__Problem__
What lines in the following entries hold the word "still"? Copy each one.

__The input__
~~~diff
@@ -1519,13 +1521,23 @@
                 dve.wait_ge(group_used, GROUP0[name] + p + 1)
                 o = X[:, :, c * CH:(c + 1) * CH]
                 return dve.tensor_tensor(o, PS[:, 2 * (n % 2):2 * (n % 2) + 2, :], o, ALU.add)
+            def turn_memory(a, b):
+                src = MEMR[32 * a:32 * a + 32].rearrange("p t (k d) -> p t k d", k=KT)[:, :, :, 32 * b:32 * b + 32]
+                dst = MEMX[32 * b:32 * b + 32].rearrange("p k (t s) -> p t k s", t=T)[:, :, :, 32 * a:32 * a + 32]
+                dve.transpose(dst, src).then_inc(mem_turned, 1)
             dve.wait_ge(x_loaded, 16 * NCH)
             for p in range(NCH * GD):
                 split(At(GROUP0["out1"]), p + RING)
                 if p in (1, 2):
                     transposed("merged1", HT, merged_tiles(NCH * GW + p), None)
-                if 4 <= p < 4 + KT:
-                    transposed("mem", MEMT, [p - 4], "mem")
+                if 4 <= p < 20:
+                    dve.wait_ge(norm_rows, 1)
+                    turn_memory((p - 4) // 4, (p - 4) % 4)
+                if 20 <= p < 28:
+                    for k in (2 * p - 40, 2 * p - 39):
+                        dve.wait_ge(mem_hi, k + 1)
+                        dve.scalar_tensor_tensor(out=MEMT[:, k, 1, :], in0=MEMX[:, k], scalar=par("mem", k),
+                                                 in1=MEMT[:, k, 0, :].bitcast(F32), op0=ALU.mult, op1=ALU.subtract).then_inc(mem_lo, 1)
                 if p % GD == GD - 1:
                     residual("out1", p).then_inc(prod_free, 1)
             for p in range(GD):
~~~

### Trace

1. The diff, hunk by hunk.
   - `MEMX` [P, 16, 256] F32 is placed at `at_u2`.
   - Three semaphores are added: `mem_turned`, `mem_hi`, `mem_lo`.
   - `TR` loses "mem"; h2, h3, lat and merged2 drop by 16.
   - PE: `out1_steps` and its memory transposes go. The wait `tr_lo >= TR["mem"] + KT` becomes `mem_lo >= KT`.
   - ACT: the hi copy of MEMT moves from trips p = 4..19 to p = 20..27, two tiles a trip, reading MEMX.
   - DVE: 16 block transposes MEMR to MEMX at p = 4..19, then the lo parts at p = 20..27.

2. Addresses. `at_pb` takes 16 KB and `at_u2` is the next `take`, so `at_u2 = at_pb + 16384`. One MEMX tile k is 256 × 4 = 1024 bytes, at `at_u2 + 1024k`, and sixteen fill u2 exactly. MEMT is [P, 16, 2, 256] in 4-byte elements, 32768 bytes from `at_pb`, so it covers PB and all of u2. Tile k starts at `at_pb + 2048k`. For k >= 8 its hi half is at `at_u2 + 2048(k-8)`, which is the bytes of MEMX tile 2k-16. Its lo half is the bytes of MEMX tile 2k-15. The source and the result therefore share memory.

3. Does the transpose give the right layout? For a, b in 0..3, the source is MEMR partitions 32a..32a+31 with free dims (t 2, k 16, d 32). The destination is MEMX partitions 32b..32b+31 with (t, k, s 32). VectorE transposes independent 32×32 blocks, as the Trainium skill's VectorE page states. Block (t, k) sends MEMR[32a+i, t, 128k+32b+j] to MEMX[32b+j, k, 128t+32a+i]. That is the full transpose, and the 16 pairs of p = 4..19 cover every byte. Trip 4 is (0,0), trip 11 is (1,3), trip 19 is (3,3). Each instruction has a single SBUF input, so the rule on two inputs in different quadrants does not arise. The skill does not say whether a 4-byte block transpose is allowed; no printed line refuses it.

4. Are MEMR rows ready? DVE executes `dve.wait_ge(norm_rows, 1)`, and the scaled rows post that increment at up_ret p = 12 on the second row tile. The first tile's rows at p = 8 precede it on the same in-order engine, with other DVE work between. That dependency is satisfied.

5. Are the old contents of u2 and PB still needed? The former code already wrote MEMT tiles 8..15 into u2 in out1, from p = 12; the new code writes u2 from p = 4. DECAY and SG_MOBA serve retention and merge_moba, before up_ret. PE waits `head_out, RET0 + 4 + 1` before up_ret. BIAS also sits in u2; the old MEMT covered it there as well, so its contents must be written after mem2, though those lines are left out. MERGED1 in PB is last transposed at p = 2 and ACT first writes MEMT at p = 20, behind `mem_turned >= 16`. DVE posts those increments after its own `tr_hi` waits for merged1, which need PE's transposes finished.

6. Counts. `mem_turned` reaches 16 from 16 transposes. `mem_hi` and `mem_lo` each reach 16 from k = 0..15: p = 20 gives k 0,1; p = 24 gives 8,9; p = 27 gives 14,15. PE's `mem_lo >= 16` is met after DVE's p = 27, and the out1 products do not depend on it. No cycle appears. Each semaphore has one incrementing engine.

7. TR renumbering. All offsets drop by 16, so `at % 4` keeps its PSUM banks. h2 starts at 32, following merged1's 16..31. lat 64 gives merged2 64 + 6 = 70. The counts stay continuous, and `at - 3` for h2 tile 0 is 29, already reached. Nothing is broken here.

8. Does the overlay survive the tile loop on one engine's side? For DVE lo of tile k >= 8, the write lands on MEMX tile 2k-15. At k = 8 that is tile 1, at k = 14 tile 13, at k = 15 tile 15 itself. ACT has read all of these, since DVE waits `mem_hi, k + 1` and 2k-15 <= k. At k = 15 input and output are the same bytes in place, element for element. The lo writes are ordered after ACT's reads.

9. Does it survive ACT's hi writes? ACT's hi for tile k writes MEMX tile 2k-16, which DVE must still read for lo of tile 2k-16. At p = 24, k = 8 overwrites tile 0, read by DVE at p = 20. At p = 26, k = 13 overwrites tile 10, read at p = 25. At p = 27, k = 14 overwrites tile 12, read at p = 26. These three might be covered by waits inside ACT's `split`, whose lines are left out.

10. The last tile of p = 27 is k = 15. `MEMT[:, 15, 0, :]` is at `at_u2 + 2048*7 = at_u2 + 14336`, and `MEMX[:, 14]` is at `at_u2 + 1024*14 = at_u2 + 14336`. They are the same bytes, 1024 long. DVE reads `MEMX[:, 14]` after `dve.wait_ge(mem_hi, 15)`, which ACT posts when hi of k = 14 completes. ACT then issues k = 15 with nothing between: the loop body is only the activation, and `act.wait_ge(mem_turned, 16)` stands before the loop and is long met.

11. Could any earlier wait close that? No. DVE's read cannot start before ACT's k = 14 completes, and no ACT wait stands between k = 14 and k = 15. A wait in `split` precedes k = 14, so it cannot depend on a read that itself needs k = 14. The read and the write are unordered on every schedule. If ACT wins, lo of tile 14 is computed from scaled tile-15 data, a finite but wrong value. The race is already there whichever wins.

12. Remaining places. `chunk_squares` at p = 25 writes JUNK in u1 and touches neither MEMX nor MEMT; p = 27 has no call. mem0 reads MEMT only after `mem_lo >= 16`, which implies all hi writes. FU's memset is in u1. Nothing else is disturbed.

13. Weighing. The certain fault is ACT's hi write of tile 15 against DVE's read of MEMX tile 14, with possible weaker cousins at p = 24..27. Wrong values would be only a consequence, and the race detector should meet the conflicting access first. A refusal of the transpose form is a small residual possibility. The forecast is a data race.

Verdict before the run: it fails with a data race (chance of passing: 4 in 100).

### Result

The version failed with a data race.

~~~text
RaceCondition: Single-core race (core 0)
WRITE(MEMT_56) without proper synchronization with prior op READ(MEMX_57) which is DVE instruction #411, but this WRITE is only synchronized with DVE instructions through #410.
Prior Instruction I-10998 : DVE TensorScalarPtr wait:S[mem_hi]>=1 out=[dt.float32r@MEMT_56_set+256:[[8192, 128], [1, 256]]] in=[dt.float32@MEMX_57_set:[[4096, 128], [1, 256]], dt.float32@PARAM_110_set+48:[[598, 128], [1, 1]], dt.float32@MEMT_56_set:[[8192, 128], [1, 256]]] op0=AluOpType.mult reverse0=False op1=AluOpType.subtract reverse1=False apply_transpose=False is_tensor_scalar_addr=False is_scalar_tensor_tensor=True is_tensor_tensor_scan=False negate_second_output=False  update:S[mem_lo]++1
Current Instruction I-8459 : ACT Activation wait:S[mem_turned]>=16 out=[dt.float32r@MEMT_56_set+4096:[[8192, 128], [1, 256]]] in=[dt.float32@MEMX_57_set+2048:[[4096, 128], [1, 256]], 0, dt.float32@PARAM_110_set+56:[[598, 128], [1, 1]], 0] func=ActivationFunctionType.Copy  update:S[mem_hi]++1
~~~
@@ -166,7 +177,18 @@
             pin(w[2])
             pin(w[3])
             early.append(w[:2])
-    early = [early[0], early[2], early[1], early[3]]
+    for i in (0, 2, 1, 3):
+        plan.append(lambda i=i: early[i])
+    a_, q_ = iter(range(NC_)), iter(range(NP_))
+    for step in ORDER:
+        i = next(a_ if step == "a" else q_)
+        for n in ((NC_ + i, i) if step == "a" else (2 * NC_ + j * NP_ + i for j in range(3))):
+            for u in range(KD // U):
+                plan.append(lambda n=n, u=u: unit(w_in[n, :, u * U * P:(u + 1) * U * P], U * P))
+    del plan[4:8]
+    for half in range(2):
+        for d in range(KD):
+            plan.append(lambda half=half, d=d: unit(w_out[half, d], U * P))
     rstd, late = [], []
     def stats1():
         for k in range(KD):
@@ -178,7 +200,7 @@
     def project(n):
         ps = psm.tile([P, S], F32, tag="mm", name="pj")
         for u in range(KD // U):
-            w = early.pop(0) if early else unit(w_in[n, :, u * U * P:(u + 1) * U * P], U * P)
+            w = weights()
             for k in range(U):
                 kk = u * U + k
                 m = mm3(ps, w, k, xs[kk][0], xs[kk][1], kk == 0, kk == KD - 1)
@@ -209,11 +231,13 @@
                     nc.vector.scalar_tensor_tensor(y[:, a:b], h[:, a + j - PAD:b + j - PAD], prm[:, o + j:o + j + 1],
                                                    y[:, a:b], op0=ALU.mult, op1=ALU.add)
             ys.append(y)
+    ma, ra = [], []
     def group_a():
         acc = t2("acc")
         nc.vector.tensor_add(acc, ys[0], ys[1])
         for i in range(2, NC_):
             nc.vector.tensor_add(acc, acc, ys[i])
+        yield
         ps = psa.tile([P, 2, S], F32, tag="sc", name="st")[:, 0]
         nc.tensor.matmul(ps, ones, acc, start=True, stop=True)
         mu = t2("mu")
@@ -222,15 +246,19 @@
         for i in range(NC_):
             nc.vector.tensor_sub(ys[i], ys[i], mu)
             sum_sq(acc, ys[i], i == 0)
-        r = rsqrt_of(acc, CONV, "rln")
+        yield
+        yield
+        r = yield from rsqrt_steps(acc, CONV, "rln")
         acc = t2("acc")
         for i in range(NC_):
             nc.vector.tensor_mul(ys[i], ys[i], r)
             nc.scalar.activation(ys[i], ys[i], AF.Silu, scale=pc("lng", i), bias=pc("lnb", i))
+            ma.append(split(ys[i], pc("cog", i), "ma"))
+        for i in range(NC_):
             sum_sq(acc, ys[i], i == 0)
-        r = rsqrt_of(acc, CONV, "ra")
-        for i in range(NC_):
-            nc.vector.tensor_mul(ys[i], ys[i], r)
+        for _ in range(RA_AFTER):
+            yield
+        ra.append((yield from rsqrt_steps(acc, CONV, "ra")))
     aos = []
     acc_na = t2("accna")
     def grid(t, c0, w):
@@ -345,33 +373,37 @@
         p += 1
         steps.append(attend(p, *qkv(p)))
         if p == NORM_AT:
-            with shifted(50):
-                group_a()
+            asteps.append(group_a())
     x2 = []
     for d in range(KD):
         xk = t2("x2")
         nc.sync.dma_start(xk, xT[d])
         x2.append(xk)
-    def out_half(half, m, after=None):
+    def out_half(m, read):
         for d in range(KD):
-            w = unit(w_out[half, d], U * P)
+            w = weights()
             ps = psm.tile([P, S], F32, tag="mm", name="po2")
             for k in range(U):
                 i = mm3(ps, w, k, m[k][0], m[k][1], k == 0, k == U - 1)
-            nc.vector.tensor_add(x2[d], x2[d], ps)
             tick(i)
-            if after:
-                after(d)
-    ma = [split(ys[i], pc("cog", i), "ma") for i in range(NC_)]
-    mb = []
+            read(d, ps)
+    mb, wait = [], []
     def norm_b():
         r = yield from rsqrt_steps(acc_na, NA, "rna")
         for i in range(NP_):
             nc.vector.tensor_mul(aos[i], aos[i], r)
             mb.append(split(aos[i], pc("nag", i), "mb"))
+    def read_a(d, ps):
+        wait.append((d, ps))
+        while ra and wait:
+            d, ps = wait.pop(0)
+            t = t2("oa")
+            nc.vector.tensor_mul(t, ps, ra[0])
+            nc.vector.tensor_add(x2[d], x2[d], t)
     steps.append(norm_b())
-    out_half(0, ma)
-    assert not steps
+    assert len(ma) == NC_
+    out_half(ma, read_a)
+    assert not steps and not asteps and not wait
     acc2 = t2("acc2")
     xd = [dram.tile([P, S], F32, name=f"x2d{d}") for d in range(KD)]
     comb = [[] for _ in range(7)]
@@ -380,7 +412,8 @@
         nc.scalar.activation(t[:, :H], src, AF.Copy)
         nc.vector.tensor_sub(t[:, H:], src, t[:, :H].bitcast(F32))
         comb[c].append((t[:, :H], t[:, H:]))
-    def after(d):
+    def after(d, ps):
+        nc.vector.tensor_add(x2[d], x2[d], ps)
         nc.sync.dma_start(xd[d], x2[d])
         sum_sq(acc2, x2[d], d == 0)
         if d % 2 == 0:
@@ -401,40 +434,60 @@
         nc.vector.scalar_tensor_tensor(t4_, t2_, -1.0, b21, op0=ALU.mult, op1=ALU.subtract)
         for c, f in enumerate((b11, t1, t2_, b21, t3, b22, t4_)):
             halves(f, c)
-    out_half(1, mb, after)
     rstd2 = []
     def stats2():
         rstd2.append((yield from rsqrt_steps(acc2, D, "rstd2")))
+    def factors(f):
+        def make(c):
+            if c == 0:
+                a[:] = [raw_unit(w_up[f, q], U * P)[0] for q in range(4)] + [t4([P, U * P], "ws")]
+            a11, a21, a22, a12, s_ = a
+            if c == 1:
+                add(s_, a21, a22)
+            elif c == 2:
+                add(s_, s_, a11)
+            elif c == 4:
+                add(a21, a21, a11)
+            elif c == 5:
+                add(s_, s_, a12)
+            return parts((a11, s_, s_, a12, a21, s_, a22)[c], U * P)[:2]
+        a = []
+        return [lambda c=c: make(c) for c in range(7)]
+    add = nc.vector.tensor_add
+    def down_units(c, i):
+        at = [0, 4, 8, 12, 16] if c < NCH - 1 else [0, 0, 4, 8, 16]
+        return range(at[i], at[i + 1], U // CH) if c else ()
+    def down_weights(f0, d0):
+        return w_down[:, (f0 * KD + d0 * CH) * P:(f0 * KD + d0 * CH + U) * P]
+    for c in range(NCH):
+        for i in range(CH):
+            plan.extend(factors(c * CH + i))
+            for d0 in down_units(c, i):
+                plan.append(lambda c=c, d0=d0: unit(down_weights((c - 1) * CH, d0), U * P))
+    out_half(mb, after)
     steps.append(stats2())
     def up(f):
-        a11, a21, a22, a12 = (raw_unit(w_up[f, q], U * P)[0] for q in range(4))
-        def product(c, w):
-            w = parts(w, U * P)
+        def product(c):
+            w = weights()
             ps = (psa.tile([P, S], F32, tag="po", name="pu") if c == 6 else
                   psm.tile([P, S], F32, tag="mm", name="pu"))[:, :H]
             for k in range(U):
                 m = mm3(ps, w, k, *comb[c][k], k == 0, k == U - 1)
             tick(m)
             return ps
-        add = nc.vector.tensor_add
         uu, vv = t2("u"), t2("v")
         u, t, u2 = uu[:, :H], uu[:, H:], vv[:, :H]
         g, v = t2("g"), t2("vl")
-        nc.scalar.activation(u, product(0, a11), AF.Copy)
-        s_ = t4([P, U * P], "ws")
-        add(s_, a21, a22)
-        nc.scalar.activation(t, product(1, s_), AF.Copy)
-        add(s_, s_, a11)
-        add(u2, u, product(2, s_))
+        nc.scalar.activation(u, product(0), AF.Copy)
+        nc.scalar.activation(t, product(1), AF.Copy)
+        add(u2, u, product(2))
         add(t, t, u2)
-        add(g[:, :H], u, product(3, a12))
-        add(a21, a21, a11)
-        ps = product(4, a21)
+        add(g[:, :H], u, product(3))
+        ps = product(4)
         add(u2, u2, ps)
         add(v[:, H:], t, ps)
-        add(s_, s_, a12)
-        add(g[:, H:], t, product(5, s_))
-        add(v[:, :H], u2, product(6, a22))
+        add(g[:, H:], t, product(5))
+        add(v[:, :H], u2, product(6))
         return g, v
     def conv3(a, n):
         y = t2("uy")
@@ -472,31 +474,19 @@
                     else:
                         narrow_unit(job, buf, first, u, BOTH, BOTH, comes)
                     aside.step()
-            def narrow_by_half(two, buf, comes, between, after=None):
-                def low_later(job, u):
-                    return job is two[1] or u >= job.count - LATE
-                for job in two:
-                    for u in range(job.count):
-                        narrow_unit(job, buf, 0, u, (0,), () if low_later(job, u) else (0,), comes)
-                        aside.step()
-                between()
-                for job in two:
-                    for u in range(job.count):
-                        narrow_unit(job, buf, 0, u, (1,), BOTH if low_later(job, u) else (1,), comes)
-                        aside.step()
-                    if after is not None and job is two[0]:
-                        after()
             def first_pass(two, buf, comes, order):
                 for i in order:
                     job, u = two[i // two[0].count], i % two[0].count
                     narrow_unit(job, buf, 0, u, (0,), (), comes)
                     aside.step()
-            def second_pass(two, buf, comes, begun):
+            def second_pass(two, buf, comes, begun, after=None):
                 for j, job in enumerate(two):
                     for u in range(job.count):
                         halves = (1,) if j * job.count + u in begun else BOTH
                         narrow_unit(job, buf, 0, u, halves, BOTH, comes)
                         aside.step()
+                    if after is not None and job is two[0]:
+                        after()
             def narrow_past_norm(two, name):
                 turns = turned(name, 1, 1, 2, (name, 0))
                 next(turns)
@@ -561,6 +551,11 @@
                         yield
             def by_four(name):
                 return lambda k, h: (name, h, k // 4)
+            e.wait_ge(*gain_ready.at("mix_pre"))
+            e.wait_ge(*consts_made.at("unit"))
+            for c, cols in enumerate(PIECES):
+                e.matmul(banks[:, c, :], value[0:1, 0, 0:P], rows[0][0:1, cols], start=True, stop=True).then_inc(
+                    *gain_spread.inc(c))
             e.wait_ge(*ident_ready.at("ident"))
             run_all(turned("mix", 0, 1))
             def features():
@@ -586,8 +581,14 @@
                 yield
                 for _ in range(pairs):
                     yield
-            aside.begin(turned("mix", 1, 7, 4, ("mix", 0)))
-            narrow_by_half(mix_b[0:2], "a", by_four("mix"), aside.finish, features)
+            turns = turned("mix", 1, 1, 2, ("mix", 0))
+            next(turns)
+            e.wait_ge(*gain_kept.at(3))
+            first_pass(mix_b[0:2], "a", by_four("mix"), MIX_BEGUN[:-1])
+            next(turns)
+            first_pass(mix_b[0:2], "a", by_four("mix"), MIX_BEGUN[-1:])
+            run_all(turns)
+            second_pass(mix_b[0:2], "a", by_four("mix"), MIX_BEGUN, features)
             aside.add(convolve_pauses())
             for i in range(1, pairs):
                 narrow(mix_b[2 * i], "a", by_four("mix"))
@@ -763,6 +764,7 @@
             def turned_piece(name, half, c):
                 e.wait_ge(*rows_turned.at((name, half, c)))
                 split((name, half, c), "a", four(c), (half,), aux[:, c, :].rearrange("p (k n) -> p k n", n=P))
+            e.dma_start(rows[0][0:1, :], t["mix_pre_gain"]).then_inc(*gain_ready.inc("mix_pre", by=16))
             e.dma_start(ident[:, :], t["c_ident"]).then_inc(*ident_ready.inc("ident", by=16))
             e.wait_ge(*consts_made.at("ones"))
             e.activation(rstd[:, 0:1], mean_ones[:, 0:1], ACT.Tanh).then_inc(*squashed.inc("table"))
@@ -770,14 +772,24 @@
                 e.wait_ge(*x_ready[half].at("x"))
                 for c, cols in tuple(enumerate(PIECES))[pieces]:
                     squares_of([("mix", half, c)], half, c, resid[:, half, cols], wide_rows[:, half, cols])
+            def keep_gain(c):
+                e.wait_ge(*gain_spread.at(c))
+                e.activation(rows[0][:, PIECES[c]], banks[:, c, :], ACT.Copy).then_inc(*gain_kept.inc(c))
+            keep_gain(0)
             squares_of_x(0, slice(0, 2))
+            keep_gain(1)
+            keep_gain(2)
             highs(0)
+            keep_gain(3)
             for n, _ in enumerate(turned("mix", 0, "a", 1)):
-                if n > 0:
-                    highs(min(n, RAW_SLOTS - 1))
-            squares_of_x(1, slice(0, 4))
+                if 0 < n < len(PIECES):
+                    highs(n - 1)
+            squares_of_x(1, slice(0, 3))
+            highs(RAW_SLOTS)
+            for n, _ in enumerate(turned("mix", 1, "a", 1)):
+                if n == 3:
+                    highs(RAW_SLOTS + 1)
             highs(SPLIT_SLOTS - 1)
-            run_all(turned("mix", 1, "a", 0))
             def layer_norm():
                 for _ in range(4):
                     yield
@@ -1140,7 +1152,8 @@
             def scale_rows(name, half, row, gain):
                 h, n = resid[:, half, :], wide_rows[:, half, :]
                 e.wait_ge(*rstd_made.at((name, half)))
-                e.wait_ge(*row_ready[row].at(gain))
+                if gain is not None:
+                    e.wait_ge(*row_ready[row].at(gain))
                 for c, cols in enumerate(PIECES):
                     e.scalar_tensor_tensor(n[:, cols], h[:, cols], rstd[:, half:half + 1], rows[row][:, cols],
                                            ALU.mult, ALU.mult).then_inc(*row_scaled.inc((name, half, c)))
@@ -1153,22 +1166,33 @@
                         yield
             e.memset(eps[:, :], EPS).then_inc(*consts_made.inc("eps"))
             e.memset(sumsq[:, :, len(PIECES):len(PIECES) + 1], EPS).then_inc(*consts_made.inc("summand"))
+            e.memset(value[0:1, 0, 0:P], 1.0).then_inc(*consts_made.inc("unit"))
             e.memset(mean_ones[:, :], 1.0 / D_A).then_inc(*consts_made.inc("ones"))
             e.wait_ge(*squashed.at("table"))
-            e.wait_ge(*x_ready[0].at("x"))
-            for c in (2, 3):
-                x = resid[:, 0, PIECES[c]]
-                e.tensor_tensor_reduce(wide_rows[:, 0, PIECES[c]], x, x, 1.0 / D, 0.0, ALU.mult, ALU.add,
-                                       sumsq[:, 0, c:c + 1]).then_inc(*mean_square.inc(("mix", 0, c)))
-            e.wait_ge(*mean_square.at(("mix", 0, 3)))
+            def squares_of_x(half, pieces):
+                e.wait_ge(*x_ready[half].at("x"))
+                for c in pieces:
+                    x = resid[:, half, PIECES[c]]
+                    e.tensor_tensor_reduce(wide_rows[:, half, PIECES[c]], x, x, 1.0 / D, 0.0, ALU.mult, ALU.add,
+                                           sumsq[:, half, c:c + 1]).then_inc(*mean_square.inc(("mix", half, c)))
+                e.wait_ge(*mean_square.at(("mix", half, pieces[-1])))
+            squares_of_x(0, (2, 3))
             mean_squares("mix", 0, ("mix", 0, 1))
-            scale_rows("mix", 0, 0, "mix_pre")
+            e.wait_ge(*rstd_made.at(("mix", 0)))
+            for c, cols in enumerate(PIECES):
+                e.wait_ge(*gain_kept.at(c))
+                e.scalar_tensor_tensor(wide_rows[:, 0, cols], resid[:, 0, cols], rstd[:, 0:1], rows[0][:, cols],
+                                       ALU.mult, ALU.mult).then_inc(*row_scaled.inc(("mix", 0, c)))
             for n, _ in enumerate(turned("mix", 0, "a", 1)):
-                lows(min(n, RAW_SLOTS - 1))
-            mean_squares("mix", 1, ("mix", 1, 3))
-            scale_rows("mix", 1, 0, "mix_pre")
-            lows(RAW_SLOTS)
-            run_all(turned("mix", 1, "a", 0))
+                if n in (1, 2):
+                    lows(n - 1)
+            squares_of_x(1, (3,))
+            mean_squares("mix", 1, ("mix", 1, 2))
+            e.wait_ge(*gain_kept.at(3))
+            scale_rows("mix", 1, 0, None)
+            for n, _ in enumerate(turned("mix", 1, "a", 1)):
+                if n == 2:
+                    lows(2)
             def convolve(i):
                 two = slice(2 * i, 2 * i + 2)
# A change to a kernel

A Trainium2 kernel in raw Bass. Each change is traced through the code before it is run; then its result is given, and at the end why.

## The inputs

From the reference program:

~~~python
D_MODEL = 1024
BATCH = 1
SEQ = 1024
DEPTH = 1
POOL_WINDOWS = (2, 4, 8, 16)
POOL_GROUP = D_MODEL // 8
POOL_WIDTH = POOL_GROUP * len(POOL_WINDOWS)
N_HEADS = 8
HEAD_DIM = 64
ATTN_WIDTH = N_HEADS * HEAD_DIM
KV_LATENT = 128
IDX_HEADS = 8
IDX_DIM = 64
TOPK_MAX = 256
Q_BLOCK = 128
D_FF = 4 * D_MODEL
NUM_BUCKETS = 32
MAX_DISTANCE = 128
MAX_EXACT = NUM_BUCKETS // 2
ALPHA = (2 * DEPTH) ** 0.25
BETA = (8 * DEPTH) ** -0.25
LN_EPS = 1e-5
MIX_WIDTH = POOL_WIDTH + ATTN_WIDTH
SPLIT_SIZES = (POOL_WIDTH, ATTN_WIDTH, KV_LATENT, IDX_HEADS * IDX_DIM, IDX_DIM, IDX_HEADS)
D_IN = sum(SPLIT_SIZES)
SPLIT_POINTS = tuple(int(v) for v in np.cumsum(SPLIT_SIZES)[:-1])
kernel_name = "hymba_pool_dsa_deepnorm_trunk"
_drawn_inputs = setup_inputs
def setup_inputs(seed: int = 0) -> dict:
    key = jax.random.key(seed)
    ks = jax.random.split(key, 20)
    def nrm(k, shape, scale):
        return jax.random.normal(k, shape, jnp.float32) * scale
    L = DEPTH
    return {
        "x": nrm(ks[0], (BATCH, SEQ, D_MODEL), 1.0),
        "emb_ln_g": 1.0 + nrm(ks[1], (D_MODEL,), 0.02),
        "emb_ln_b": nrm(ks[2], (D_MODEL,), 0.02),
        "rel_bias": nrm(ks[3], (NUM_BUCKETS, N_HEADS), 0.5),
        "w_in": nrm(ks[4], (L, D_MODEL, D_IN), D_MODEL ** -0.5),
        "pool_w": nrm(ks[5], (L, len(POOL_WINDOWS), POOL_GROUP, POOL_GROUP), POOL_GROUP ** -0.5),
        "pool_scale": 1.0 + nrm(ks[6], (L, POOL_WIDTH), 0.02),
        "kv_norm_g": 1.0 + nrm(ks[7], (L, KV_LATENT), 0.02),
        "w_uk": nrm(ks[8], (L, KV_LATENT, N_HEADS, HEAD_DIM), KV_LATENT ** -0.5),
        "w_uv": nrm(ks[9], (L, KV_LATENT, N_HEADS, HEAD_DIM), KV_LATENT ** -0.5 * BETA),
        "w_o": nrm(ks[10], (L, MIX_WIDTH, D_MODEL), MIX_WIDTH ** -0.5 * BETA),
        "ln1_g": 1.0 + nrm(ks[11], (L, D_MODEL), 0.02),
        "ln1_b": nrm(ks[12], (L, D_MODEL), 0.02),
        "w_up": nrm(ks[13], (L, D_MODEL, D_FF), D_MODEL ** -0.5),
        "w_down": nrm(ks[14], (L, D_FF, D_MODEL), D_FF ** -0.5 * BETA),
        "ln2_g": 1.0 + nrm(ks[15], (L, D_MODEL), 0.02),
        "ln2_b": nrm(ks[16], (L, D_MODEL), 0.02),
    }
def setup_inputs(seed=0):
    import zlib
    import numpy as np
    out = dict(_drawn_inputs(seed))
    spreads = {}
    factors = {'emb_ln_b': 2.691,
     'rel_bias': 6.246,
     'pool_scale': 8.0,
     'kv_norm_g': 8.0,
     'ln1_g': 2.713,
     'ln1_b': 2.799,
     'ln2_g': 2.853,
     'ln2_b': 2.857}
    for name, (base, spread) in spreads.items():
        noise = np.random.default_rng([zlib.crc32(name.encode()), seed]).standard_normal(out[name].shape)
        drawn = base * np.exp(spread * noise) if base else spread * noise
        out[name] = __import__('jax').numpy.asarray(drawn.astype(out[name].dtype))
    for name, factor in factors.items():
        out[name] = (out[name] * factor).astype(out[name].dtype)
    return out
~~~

__Written solution__
5. Are the old contents of u2 and PB still needed? The former code already wrote MEMT tiles 8..15 into u2 in out1, from p = 12; the new code writes u2 from p = 4. DECAY and SG_MOBA serve retention and merge_moba, before up_ret. PE waits `head_out, RET0 + 4 + 1` before up_ret. BIAS also sits in u2; the old MEMT covered it there as well, so its contents must be written after mem2, though those lines are left out. MERGED1 in PB is last transposed at p = 2 and ACT first writes MEMT at p = 20, behind `mem_turned >= 16`. DVE posts those increments after its own `tr_hi` waits for merged1, which need PE's transposes finished.
9. Does it survive ACT's hi writes? ACT's hi for tile k writes MEMX tile 2k-16, which DVE must still read for lo of tile 2k-16. At p = 24, k = 8 overwrites tile 0, read by DVE at p = 20. At p = 26, k = 13 overwrites tile 10, read at p = 25. At p = 27, k = 14 overwrites tile 12, read at p = 26. These three might be covered by waits inside ACT's `split`, whose lines are left out.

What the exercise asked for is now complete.